*Task brief:* Scan the data. Collect each line that contains the word "slices".

Extracted records

■ ■ ■ ■ ■ ■ ■

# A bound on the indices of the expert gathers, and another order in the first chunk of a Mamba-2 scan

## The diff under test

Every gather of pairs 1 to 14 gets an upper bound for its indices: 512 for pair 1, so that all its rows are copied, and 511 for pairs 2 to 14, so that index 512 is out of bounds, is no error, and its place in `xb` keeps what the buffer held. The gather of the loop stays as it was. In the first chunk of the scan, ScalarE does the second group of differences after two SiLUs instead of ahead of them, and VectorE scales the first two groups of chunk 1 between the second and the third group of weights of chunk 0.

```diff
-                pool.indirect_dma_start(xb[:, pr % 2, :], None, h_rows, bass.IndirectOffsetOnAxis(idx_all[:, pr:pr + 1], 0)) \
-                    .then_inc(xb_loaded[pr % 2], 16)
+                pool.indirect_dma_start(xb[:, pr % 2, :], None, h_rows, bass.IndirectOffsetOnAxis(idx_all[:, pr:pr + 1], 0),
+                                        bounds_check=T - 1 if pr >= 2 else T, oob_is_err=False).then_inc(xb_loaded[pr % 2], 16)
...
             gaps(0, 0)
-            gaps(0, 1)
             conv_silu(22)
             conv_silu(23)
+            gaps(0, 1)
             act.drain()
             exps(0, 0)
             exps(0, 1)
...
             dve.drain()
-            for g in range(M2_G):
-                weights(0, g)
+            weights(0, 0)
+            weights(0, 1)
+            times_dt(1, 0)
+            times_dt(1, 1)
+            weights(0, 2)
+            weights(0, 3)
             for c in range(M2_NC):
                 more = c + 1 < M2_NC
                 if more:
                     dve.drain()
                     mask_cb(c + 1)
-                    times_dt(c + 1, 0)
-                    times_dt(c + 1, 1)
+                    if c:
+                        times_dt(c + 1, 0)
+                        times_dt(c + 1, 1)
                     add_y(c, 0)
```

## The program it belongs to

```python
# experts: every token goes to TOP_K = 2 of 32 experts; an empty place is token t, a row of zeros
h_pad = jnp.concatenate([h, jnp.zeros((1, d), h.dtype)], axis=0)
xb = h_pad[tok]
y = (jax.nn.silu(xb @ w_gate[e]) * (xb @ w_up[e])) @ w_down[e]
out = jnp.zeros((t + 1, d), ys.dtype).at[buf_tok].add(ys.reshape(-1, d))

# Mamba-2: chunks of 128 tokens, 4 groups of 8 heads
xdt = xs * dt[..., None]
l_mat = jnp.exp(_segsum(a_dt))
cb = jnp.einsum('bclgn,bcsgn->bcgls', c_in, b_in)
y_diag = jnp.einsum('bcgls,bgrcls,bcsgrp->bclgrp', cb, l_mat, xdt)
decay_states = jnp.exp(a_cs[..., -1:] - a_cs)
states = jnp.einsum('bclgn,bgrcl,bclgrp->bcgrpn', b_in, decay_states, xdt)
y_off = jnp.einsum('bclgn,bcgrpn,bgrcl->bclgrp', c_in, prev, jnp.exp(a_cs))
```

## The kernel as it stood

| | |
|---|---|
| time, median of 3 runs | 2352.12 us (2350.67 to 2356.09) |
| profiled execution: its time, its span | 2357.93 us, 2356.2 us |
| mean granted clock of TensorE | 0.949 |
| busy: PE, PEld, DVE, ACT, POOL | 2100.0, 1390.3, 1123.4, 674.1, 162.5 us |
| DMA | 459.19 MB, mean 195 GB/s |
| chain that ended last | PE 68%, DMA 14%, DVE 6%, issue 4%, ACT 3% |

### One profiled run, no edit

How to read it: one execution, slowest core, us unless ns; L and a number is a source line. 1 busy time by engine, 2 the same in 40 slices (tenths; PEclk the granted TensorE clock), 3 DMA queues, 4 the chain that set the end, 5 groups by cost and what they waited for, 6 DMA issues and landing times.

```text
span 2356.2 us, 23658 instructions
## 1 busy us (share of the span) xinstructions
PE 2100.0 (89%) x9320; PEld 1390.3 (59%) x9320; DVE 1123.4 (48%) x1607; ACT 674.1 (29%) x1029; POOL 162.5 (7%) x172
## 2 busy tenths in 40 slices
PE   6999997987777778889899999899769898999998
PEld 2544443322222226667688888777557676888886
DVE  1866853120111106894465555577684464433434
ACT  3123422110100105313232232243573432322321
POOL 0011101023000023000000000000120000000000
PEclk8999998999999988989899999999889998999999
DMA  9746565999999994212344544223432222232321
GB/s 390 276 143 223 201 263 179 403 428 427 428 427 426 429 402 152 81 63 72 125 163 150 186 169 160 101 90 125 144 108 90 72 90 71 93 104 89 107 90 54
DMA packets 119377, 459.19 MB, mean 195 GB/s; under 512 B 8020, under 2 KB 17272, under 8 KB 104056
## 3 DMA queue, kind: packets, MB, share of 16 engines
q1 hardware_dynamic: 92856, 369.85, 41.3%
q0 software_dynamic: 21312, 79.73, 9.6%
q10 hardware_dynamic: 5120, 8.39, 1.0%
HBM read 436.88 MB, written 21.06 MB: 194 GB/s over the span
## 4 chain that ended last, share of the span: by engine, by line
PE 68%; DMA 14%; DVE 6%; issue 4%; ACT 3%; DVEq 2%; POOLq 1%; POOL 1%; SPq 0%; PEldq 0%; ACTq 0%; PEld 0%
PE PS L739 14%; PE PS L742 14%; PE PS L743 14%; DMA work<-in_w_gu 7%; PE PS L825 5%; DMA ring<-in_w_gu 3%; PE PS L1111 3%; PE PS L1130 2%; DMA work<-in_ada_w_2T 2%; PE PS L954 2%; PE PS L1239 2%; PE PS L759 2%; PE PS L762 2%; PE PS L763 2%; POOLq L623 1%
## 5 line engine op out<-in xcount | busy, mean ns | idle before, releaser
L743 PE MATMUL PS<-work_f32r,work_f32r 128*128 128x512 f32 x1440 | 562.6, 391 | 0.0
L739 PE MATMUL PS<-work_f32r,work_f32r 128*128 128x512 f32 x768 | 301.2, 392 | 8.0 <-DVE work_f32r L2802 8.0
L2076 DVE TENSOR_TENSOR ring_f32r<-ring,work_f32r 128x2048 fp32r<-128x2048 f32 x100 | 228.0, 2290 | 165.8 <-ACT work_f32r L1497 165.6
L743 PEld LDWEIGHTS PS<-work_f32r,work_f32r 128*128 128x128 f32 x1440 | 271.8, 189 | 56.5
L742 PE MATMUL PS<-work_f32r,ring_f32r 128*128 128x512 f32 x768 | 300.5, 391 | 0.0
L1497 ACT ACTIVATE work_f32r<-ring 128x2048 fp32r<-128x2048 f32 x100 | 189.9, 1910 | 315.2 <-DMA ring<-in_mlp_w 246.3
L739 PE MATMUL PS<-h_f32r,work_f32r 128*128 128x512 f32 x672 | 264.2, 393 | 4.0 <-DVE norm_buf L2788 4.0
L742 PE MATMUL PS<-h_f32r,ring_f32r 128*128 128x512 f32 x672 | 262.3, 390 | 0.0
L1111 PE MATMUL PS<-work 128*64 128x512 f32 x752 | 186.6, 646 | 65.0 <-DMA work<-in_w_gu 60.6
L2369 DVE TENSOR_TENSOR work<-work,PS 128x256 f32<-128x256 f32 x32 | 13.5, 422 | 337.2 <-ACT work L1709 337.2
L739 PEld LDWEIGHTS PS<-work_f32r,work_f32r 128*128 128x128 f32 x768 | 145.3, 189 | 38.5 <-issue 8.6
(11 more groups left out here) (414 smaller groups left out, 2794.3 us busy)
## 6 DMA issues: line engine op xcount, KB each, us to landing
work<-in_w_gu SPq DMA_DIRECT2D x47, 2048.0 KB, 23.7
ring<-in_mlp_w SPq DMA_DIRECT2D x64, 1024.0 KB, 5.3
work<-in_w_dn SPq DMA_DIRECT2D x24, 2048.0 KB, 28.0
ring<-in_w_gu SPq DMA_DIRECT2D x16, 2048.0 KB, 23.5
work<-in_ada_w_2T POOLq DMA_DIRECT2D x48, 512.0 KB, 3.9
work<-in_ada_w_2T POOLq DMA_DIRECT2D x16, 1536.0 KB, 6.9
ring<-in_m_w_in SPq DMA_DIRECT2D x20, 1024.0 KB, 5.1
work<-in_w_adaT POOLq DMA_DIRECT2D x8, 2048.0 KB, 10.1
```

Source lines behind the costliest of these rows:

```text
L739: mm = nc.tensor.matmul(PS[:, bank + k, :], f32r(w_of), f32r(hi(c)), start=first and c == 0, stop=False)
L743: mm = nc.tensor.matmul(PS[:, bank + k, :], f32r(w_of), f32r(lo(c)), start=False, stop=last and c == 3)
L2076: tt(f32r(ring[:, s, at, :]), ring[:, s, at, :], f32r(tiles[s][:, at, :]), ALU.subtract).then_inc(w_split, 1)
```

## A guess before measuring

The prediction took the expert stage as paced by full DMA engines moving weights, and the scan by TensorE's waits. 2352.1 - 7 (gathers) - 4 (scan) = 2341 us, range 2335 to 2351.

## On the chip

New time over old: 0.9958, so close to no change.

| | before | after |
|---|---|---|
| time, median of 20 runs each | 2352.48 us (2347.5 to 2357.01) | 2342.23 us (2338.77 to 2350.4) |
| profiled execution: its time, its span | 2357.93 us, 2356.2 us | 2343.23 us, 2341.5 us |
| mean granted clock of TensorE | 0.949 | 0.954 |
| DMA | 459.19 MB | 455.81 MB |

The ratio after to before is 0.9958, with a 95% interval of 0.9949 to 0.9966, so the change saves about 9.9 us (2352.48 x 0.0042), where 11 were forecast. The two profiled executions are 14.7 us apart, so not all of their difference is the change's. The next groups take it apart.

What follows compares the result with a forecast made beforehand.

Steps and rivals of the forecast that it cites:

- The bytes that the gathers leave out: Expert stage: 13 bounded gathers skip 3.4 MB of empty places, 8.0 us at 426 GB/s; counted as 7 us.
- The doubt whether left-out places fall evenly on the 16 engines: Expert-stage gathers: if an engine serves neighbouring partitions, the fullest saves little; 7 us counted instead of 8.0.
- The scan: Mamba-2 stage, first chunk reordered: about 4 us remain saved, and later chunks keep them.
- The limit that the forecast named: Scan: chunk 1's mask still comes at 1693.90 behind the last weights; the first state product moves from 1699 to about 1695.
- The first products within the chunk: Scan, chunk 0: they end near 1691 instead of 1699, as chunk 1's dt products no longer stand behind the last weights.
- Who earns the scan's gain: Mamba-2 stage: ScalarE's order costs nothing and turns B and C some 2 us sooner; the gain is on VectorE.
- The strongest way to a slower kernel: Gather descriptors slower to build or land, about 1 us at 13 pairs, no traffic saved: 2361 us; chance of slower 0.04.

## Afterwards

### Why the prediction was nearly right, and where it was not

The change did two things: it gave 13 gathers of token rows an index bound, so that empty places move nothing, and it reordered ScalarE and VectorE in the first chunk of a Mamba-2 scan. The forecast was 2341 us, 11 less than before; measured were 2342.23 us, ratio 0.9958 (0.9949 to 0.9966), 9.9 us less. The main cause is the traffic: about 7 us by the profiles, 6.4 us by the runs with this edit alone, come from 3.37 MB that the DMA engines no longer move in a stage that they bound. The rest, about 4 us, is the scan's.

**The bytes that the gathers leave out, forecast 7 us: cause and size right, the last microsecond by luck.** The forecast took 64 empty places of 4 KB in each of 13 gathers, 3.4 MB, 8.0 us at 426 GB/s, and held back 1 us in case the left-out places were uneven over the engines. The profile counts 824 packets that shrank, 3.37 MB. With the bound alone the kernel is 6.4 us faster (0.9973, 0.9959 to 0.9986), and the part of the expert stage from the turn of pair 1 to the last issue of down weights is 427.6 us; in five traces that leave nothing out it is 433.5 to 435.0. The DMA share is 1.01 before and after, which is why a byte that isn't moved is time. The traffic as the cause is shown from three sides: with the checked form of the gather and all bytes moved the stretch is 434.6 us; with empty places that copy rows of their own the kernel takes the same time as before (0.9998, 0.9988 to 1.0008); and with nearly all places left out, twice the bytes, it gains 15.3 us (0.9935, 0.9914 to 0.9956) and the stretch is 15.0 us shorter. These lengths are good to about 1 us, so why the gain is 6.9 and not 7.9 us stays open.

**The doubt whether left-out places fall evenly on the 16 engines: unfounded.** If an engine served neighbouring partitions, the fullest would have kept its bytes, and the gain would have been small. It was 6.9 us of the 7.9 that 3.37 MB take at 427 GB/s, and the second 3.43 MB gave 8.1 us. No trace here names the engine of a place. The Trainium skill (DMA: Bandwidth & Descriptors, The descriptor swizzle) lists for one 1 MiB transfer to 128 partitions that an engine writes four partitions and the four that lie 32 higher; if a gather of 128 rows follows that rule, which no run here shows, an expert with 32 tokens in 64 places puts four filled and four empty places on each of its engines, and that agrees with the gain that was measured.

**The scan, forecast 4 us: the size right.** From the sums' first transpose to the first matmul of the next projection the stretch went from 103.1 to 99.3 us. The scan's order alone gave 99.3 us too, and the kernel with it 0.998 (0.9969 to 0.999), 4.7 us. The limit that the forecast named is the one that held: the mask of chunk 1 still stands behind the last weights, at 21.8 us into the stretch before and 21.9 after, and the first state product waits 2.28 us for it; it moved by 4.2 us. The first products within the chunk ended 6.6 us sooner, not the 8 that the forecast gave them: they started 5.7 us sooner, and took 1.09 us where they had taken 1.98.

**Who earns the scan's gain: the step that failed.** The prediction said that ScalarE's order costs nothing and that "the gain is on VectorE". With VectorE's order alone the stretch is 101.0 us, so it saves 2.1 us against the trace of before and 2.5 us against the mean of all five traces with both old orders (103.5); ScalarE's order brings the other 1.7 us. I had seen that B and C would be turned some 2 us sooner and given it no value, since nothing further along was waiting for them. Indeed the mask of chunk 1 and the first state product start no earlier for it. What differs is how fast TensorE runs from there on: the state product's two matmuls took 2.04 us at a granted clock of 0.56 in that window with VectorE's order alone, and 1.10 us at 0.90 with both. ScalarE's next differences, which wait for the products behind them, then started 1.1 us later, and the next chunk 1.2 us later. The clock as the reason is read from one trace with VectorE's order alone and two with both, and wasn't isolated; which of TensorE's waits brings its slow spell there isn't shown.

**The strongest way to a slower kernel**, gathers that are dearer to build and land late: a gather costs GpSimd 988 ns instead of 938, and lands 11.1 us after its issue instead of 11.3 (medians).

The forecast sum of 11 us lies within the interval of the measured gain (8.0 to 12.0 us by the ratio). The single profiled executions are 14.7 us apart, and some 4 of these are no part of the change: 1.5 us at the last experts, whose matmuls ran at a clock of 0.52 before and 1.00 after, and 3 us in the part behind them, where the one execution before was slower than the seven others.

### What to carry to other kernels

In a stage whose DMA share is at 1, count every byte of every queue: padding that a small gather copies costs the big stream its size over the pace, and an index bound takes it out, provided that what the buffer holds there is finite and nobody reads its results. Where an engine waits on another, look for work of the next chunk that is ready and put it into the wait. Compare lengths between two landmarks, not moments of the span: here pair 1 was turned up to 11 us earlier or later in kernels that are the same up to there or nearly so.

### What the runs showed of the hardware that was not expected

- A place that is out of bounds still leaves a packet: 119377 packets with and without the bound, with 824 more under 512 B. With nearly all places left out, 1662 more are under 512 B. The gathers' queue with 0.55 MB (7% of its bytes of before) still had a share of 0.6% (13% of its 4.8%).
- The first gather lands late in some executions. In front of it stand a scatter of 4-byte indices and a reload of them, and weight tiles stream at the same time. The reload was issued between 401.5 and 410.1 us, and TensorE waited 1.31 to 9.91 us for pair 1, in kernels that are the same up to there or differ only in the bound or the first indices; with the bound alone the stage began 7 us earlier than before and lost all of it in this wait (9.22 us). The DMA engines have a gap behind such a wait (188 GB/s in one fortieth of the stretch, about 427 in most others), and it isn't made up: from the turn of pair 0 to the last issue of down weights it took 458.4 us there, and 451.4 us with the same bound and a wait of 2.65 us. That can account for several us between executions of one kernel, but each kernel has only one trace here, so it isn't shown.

■ ■ ■ ■ ■ ■ ■

*Output of the task:*
How to read it: one execution, slowest core, us unless ns; L and a number is a source line. 1 busy time by engine, 2 the same in 40 slices (tenths; PEclk the granted TensorE clock), 3 DMA queues, 4 the chain that set the end, 5 groups by cost and what they waited for, 6 DMA issues and landing times.
## 2 busy tenths in 40 slices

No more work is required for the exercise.